- **THE PROBLEM**
Copy out every line of the records in which "first" can be found.

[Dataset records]
Content starts
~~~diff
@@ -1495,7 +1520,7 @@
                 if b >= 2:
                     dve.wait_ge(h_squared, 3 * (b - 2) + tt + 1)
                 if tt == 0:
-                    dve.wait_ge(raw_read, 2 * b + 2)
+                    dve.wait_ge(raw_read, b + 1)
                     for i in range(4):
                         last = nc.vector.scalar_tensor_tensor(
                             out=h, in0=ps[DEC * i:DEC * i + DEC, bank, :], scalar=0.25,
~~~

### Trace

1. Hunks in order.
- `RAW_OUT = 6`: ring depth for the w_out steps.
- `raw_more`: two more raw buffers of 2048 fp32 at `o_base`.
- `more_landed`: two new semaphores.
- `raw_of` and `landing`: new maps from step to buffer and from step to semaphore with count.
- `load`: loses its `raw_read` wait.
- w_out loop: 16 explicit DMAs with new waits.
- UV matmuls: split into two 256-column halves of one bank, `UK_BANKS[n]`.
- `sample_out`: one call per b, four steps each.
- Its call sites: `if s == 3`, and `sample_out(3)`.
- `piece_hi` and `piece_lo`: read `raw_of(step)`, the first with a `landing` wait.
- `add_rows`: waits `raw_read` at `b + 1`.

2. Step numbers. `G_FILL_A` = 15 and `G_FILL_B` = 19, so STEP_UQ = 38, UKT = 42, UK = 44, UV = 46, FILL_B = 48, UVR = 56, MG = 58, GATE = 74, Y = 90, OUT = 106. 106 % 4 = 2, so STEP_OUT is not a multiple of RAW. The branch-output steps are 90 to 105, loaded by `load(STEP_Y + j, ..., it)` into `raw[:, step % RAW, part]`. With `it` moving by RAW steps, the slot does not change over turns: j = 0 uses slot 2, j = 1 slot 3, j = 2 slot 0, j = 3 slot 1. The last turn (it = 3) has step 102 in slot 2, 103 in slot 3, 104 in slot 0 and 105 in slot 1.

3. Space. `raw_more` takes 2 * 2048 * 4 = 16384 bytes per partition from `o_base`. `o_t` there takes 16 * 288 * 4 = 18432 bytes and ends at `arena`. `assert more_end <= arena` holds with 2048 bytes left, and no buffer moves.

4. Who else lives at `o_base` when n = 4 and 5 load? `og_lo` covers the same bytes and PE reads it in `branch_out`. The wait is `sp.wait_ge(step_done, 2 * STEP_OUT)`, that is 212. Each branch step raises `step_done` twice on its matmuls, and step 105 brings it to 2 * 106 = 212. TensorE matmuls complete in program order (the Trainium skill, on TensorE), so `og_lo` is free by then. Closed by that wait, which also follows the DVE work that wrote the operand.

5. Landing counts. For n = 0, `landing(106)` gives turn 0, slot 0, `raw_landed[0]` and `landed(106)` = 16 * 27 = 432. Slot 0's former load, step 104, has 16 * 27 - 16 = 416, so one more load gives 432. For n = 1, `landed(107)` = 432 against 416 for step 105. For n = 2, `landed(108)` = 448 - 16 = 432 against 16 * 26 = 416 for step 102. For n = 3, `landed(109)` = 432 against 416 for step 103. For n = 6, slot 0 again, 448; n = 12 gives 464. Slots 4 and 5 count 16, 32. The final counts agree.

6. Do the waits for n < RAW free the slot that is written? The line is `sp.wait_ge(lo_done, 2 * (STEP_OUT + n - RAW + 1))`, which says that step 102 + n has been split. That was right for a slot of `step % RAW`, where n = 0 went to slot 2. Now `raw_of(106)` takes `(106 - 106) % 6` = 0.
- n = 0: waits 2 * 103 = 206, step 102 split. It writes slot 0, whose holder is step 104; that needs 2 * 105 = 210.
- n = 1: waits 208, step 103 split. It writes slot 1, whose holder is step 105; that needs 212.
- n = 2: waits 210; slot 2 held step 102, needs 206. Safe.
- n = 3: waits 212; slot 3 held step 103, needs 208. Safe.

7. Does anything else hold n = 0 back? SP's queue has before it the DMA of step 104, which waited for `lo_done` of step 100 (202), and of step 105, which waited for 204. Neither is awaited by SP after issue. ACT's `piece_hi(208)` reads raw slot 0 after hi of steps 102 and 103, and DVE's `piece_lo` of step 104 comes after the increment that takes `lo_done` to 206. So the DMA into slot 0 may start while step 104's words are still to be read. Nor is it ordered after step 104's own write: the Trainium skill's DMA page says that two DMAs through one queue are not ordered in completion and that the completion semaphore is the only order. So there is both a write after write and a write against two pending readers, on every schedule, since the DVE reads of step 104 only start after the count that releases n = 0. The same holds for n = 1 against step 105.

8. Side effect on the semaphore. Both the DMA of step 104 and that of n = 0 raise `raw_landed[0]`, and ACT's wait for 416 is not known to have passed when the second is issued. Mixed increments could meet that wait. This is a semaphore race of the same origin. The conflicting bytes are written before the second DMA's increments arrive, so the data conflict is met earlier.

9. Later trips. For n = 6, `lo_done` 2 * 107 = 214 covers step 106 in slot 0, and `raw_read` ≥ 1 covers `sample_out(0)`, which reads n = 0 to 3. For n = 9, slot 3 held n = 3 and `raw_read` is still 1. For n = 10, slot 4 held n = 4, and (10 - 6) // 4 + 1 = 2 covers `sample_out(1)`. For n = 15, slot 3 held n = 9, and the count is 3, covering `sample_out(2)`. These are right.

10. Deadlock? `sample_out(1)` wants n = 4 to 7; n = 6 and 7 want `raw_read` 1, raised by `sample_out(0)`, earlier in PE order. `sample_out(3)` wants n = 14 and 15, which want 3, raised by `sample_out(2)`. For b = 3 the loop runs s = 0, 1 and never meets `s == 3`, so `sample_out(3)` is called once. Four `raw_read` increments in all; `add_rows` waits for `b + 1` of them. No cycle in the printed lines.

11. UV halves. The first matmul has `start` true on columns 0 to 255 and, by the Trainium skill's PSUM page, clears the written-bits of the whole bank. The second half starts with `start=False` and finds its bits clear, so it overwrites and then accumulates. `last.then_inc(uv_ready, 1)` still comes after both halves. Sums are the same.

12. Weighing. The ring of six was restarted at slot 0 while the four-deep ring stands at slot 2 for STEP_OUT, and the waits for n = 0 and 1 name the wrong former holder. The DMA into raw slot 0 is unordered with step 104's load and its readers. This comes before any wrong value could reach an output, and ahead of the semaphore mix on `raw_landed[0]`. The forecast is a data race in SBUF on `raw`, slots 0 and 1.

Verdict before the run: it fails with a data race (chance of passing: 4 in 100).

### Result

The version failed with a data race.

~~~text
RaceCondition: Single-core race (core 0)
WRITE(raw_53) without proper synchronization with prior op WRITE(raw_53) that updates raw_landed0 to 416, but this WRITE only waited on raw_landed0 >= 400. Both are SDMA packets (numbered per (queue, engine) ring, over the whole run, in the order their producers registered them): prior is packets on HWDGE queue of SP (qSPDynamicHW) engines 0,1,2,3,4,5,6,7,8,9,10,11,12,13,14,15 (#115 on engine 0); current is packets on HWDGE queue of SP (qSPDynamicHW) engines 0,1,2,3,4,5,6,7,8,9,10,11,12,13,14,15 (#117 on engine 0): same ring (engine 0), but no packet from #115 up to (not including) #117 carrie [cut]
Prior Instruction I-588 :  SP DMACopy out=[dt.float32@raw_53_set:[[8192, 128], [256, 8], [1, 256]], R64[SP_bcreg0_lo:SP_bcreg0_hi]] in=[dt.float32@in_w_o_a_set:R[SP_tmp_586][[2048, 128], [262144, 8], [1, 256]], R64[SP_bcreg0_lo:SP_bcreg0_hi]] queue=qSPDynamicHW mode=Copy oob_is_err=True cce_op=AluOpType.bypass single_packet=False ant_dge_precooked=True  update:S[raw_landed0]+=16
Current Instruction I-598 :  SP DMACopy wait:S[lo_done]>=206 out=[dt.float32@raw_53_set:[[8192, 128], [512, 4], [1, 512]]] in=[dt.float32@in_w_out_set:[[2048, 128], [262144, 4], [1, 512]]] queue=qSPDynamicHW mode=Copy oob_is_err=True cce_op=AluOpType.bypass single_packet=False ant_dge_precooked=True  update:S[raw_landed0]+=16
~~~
Content ends
- **EXERCISE RESPONSE**
- `piece_hi` and `piece_lo`: read `raw_of(step)`, the first with a `landing` wait.
11. UV halves. The first matmul has `start` true on columns 0 to 255 and, by the Trainium skill's PSUM page, clears the written-bits of the whole bank. The second half starts with `start=False` and finds its bits clear, so it overwrites and then accumulates. `last.then_inc(uv_ready, 1)` still comes after both halves. Sums are the same.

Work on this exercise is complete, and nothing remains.